## Exercise aim
In the data below, give the number of lines that contain the word "dict". Nothing else is needed.
============
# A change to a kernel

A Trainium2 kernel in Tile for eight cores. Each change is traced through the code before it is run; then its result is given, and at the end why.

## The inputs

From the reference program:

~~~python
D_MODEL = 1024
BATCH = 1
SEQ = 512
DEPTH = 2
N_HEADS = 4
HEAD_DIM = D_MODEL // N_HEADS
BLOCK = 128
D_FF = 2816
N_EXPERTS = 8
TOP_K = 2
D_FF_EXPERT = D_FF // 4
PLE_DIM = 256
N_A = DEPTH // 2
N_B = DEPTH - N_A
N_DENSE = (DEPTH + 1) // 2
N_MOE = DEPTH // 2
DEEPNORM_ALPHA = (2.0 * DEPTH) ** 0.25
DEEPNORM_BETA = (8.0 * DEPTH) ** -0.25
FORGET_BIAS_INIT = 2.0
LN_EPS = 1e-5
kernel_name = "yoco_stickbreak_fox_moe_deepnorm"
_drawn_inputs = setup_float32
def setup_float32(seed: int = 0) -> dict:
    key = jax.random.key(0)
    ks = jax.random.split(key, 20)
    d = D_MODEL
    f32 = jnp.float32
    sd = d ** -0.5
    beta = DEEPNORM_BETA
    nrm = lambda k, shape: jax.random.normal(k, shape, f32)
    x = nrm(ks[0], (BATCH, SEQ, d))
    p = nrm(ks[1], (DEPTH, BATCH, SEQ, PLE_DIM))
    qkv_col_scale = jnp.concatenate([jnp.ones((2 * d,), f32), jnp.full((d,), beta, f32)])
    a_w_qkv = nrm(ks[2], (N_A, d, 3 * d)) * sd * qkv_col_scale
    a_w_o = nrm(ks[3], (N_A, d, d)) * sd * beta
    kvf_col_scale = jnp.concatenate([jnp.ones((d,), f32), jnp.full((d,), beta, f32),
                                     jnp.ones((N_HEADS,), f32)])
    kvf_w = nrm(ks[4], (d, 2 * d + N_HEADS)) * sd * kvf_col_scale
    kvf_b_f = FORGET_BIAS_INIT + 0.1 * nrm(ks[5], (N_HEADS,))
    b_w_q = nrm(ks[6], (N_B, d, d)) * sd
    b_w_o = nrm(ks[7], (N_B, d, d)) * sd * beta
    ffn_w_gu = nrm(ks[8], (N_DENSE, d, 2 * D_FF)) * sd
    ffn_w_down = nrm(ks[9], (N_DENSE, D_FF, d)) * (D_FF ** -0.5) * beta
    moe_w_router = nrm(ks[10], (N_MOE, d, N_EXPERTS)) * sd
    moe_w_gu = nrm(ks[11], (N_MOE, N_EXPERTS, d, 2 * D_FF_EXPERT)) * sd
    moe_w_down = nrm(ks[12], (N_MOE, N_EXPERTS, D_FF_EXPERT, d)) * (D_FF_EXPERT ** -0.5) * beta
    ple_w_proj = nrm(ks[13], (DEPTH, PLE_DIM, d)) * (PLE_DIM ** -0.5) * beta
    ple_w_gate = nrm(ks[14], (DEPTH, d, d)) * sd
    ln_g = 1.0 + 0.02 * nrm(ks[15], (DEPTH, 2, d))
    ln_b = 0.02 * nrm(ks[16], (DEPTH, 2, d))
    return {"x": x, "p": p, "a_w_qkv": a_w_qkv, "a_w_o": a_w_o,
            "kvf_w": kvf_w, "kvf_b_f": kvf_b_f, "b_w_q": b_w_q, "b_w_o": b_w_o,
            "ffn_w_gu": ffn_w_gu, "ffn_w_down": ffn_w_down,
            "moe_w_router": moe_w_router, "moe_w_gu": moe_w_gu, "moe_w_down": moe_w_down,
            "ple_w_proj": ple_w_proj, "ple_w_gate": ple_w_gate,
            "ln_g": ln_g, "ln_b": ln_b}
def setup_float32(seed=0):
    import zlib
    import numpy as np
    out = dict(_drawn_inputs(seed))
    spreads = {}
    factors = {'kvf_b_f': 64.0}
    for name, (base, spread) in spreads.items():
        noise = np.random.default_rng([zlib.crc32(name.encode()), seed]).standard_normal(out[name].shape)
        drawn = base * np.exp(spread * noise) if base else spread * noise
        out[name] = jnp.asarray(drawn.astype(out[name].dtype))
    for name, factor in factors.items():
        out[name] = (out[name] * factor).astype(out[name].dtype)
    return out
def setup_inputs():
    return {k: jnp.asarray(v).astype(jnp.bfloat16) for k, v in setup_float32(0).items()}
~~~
============
## Solution for this task
2